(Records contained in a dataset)
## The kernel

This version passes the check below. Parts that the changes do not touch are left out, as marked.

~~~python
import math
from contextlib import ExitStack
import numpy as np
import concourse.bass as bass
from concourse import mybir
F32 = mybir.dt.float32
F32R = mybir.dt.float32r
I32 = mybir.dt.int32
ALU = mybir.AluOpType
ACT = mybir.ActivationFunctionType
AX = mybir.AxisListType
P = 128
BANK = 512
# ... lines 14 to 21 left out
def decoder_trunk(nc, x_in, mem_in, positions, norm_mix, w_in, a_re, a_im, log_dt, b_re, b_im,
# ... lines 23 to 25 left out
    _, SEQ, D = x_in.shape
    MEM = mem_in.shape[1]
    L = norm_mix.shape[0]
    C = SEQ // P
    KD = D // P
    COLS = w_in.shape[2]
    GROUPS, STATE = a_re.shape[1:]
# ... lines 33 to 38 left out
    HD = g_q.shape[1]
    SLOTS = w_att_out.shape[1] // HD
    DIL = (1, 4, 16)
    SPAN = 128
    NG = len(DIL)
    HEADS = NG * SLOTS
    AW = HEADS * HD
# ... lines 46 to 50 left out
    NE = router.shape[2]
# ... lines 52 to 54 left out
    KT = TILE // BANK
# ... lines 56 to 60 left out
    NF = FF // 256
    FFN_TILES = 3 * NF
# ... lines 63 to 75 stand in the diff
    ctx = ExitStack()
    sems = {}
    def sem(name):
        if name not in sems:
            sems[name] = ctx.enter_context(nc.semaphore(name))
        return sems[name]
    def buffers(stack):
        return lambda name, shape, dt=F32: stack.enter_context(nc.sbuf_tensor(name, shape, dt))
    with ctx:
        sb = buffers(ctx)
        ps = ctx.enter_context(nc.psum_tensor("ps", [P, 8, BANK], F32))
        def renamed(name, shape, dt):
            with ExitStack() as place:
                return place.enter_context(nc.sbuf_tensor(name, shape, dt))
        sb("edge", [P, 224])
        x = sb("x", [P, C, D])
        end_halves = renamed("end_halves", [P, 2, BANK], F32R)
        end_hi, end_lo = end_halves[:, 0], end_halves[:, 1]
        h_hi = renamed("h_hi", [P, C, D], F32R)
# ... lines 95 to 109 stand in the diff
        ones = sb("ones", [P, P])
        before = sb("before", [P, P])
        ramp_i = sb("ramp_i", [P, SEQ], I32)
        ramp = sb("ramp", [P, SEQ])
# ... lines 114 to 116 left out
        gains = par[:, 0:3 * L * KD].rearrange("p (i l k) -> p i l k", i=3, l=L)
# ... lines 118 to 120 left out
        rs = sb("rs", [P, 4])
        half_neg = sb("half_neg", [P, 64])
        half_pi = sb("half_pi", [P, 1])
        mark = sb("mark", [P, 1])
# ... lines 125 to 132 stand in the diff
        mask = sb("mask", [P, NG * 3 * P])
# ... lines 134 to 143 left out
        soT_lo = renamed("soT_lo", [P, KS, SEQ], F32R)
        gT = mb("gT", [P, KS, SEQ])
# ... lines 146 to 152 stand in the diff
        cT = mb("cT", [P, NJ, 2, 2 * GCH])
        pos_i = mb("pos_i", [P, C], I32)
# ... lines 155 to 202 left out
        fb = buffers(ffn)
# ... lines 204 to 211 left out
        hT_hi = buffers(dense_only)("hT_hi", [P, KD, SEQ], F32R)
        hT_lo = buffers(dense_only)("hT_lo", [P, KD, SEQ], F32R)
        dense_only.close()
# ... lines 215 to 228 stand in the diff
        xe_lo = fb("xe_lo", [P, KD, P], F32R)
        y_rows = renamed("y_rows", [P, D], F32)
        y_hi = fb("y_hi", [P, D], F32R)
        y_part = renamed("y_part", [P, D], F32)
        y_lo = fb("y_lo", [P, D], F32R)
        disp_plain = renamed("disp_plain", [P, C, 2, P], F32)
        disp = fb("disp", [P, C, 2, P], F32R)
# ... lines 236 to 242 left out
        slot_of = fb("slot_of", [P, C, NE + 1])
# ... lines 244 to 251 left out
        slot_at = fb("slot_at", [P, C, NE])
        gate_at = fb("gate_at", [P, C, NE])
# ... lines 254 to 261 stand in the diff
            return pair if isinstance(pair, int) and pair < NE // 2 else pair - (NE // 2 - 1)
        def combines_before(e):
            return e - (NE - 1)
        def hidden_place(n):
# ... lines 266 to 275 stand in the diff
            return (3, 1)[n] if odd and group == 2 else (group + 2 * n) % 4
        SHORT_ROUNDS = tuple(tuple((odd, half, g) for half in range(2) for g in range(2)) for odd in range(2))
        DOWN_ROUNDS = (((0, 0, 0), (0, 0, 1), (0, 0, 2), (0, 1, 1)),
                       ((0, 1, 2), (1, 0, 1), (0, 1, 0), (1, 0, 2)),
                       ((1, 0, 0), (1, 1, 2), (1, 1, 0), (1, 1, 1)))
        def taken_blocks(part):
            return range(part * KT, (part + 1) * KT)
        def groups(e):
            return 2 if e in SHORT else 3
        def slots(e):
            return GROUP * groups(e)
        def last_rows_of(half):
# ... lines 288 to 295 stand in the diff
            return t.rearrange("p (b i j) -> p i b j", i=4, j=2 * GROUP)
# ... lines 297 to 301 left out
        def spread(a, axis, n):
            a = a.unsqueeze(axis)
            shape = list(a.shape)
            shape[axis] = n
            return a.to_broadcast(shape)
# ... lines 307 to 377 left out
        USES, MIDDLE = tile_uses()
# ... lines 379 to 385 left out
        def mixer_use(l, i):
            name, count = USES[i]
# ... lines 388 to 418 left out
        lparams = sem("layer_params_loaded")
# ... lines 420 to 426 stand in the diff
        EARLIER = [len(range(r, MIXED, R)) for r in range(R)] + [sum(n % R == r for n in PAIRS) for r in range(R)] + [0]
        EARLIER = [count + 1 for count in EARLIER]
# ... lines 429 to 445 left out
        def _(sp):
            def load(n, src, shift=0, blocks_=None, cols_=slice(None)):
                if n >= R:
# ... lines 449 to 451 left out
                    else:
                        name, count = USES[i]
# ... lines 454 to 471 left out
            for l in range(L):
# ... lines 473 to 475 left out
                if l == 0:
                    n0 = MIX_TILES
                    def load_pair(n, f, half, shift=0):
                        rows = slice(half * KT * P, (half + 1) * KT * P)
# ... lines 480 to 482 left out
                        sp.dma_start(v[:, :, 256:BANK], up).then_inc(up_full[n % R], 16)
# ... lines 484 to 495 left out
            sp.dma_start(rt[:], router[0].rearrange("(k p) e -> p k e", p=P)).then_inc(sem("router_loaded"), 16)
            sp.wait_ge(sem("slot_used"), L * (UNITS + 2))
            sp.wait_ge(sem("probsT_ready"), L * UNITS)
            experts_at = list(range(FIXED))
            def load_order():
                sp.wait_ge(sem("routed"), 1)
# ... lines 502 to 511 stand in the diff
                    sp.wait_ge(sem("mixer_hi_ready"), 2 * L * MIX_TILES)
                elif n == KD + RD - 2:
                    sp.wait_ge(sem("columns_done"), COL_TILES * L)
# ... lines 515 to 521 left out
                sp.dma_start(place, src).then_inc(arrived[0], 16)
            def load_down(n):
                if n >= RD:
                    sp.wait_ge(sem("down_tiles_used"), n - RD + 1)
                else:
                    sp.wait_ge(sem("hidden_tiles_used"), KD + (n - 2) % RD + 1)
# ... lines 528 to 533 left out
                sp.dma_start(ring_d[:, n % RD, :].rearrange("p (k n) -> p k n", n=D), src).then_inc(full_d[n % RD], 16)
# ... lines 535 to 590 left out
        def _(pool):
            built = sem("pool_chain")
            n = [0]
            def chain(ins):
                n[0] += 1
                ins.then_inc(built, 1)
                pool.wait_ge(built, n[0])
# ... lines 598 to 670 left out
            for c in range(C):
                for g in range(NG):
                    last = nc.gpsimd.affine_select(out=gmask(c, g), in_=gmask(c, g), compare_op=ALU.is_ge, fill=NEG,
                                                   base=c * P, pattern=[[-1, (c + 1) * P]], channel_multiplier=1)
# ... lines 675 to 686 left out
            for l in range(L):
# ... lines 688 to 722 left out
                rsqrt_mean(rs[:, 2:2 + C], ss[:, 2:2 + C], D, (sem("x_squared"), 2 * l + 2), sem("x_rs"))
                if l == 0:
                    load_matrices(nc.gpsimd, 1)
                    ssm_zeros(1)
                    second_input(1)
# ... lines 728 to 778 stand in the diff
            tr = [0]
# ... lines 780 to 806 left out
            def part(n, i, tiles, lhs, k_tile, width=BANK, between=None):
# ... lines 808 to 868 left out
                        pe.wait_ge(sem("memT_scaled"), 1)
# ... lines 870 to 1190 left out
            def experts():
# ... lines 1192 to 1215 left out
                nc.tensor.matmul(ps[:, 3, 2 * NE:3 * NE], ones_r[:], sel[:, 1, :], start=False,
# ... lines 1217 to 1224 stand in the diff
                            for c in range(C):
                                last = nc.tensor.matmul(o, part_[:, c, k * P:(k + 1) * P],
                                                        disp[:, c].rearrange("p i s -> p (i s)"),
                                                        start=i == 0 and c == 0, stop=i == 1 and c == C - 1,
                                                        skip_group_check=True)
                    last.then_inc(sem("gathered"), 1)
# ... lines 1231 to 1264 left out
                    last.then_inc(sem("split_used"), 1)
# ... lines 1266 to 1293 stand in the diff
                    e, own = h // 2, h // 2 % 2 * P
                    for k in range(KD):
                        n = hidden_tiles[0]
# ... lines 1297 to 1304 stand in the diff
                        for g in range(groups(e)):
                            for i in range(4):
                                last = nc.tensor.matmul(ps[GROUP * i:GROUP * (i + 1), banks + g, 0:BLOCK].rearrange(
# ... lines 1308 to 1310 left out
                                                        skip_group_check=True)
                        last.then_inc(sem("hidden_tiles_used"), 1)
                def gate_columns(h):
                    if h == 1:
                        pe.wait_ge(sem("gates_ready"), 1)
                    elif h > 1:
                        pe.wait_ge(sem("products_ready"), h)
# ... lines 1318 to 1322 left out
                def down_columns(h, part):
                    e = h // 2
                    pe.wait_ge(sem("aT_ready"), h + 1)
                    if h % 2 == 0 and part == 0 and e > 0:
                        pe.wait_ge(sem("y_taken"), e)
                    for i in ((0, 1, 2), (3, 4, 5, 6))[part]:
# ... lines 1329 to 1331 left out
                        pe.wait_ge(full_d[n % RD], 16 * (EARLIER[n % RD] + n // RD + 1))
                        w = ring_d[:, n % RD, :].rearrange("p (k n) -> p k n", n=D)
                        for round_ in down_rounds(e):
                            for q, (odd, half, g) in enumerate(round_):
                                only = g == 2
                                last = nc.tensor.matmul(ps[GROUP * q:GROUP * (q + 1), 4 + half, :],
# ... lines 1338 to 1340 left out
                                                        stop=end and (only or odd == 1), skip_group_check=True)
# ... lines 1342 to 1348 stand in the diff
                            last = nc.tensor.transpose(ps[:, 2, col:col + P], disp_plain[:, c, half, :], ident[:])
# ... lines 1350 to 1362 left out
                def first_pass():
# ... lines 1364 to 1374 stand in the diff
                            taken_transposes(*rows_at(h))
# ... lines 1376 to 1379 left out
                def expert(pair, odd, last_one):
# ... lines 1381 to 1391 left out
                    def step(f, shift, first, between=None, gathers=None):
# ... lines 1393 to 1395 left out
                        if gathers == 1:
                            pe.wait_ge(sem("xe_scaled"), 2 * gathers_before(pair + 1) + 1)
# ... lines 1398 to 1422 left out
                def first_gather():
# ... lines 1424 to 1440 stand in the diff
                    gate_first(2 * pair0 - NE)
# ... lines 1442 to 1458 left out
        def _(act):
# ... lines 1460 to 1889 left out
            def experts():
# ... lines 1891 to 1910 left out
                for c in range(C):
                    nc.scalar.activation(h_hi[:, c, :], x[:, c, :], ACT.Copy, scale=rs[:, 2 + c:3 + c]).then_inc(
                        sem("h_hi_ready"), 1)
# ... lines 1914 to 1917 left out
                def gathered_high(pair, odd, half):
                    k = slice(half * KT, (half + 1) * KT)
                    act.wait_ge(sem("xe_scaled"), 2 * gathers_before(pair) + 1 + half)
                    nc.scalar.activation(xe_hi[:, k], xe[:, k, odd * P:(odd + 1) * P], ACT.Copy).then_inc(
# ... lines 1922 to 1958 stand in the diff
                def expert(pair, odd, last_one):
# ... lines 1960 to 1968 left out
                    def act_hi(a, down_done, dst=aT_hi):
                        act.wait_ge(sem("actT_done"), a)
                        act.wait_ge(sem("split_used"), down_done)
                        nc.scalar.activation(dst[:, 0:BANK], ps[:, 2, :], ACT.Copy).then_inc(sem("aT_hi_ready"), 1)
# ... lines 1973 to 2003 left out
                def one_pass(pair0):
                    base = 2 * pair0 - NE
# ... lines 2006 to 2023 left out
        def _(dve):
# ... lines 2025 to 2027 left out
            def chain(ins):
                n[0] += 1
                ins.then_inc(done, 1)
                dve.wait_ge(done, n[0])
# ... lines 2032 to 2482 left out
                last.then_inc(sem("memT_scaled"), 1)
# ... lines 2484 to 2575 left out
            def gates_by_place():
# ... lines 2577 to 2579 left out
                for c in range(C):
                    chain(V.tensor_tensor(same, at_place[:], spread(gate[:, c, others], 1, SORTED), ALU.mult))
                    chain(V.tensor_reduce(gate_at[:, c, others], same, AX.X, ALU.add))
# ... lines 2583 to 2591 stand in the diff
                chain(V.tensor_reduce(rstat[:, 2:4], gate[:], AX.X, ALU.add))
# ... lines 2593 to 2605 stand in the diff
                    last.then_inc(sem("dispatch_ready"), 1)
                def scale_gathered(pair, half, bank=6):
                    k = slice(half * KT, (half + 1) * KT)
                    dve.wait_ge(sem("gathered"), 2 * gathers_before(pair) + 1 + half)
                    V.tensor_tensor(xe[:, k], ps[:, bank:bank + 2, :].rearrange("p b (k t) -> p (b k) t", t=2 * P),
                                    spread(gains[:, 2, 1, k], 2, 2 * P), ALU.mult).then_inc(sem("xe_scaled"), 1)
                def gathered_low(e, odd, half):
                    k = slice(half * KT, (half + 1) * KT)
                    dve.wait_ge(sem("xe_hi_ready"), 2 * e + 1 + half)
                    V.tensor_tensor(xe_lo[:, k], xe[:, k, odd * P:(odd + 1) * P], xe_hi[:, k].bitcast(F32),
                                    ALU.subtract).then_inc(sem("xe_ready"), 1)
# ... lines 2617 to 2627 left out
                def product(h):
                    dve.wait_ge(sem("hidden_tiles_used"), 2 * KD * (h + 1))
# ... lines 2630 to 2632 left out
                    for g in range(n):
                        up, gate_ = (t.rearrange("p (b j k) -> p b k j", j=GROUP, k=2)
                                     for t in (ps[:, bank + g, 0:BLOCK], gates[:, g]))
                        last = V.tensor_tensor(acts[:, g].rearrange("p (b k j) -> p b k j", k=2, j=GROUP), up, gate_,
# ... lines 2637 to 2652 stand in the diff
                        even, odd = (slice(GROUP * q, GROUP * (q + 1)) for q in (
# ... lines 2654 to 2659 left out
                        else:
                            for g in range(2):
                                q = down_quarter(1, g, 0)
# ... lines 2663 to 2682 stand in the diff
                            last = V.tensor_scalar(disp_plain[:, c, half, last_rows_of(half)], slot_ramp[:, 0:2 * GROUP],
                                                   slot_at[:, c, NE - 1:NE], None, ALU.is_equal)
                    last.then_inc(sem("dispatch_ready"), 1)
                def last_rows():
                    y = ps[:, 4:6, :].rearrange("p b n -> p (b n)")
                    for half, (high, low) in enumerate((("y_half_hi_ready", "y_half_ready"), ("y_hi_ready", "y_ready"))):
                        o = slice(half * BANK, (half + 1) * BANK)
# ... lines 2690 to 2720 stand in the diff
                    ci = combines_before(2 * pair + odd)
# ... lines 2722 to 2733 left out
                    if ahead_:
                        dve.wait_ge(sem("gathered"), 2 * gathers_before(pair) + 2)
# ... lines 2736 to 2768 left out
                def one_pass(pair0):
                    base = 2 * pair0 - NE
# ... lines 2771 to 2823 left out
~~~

(WHAT THIS TASK INVOLVES) Using the data above, reproduce exactly the lines between those holding "# ... lines 480 to 482 left out" and "(UNITS + 2))", inclusive, and no others.

(COMPLETED TASK)
# ... lines 480 to 482 left out
                        sp.dma_start(v[:, :, 256:BANK], up).then_inc(up_full[n % R], 16)
# ... lines 484 to 495 left out
            sp.dma_start(rt[:], router[0].rearrange("(k p) e -> p k e", p=P)).then_inc(sem("router_loaded"), 16)
            sp.wait_ge(sem("slot_used"), L * (UNITS + 2))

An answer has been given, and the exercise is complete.